SOURCE DATA: Begin

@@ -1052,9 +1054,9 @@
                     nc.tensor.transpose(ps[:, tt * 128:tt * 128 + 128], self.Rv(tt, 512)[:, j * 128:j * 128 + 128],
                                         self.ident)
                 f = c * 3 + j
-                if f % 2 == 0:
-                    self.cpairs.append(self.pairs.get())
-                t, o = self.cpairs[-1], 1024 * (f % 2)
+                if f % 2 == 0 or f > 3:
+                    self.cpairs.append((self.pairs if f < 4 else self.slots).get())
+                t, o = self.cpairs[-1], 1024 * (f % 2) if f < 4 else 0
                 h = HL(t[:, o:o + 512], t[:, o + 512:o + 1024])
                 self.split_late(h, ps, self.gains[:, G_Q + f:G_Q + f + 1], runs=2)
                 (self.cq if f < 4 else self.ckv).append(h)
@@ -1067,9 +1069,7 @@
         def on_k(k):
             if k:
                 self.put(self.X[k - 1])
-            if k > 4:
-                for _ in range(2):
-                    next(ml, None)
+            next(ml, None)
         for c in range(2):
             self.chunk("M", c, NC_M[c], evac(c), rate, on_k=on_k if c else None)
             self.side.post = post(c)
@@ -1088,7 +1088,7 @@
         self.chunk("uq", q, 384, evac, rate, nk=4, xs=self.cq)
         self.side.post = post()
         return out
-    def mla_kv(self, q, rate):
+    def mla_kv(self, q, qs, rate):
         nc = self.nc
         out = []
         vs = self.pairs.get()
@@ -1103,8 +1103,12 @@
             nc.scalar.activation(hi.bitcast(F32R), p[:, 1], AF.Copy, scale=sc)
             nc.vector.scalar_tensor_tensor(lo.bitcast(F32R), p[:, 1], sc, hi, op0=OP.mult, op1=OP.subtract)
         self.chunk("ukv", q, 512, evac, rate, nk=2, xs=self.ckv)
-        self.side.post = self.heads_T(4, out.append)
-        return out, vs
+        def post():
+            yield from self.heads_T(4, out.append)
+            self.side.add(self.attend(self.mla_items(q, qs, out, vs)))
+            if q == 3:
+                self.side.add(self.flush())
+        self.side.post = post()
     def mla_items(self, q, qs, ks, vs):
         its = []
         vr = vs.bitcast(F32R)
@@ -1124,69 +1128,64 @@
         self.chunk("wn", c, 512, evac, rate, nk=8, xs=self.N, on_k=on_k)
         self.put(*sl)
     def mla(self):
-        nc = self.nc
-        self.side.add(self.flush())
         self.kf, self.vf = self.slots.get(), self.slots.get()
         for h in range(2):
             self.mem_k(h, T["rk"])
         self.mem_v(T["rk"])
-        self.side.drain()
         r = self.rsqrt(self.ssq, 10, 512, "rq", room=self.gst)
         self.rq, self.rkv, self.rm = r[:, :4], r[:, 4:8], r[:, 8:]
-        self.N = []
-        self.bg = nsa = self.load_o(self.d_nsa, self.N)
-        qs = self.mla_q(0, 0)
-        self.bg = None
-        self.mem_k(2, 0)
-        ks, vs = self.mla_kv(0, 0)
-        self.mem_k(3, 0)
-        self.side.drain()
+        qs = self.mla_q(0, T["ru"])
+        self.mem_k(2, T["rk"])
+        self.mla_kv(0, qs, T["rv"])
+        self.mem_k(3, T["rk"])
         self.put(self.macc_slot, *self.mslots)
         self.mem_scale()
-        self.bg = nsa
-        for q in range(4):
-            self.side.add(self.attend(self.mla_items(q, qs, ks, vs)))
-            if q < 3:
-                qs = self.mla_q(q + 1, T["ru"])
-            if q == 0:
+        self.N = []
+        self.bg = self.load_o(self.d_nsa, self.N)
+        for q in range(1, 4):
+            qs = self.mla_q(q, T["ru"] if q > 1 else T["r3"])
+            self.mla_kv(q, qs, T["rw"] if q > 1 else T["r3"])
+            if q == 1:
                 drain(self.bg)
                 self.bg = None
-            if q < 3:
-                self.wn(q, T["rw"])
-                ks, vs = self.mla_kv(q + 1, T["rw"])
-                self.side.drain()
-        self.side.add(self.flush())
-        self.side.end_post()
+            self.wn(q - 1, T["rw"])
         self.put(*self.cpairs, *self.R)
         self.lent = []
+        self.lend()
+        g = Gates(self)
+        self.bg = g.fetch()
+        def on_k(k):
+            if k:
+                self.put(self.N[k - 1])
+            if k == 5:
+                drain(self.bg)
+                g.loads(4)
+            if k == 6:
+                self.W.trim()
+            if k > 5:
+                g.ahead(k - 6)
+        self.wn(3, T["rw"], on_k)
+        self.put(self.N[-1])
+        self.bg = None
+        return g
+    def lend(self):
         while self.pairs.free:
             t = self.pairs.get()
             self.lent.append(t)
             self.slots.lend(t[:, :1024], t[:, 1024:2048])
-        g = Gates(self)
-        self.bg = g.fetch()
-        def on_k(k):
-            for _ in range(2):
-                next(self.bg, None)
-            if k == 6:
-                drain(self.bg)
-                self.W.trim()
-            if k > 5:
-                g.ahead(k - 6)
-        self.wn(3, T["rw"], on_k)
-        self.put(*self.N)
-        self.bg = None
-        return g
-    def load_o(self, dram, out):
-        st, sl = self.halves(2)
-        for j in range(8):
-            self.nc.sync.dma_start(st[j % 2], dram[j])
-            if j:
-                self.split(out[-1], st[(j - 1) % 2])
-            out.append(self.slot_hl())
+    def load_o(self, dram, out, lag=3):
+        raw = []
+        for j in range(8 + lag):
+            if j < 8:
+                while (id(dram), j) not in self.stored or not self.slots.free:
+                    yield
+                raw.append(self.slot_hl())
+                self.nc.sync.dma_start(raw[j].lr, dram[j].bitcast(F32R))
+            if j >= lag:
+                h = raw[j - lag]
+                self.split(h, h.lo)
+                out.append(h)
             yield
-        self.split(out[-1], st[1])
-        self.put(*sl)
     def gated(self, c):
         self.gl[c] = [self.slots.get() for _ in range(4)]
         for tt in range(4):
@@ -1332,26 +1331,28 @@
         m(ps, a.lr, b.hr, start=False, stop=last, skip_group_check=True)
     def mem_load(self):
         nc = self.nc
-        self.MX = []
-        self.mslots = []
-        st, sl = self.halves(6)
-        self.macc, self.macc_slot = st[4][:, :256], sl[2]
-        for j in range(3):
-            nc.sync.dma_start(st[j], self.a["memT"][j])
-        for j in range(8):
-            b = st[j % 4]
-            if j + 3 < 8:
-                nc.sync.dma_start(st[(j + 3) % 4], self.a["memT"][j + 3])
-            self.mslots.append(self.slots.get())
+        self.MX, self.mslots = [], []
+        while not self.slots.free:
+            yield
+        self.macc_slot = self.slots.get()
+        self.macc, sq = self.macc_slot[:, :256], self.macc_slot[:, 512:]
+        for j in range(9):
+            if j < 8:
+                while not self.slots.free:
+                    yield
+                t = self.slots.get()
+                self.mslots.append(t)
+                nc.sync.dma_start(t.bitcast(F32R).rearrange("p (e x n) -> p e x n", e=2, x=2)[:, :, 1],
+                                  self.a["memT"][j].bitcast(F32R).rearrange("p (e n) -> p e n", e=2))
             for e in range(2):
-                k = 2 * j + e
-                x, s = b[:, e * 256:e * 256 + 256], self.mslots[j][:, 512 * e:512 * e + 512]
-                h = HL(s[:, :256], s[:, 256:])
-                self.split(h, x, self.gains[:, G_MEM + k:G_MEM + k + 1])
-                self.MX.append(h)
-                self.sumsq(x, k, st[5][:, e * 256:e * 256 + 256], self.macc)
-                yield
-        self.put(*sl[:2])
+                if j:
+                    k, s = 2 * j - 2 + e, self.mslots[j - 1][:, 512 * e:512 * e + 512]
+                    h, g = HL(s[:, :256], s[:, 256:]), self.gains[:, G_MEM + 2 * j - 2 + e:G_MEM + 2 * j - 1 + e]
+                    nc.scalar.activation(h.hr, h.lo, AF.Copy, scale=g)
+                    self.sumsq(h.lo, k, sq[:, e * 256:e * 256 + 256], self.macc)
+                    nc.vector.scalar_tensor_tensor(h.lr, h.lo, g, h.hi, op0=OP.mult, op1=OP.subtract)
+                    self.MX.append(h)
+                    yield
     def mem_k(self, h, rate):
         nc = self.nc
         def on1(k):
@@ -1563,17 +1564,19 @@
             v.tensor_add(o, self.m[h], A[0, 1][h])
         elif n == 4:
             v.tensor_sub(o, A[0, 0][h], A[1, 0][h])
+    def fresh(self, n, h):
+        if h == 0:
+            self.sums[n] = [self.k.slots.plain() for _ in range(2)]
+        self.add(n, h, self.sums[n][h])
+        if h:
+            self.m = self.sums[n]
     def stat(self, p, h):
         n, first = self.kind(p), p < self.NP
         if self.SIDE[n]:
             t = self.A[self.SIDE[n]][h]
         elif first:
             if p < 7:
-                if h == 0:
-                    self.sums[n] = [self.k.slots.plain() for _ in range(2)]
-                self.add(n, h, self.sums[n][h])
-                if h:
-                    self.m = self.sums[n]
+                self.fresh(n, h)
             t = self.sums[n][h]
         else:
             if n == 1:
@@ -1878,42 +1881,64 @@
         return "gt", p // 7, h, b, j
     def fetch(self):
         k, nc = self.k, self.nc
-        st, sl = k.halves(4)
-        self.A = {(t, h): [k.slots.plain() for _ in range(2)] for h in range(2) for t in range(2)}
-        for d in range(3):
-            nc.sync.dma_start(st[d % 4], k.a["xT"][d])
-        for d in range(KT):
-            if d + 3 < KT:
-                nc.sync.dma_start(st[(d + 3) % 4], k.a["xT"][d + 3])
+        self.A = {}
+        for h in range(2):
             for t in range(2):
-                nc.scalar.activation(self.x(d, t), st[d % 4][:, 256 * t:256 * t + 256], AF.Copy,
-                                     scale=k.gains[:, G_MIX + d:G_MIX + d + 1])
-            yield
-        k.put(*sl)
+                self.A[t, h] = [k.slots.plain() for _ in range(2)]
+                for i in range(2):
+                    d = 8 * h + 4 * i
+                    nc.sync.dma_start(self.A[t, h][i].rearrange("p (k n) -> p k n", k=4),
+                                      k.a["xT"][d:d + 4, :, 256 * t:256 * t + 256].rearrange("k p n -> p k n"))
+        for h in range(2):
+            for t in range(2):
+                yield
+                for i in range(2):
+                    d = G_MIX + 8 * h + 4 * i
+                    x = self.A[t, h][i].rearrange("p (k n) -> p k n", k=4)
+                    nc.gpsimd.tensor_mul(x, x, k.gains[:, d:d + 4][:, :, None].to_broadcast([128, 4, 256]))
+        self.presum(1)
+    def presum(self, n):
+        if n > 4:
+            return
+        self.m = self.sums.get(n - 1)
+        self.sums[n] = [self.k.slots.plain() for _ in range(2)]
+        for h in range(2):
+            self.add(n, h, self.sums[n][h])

SOURCE DATA: End

WHAT YOU HAVE TO DO:
Lines from the top of the entries above to the line that contains "-1088,7 +1088,7 @@" should be set down exactly, please, with both ends kept and nothing added.

ANSWER:
@@ -1052,9 +1054,9 @@
                     nc.tensor.transpose(ps[:, tt * 128:tt * 128 + 128], self.Rv(tt, 512)[:, j * 128:j * 128 + 128],
                                         self.ident)
                 f = c * 3 + j
-                if f % 2 == 0:
-                    self.cpairs.append(self.pairs.get())
-                t, o = self.cpairs[-1], 1024 * (f % 2)
+                if f % 2 == 0 or f > 3:
+                    self.cpairs.append((self.pairs if f < 4 else self.slots).get())
+                t, o = self.cpairs[-1], 1024 * (f % 2) if f < 4 else 0
                 h = HL(t[:, o:o + 512], t[:, o + 512:o + 1024])
                 self.split_late(h, ps, self.gains[:, G_Q + f:G_Q + f + 1], runs=2)
                 (self.cq if f < 4 else self.ckv).append(h)
@@ -1067,9 +1069,7 @@
         def on_k(k):
             if k:
                 self.put(self.X[k - 1])
-            if k > 4:
-                for _ in range(2):
-                    next(ml, None)
+            next(ml, None)
         for c in range(2):
             self.chunk("M", c, NC_M[c], evac(c), rate, on_k=on_k if c else None)
             self.side.post = post(c)
@@ -1088,7 +1088,7 @@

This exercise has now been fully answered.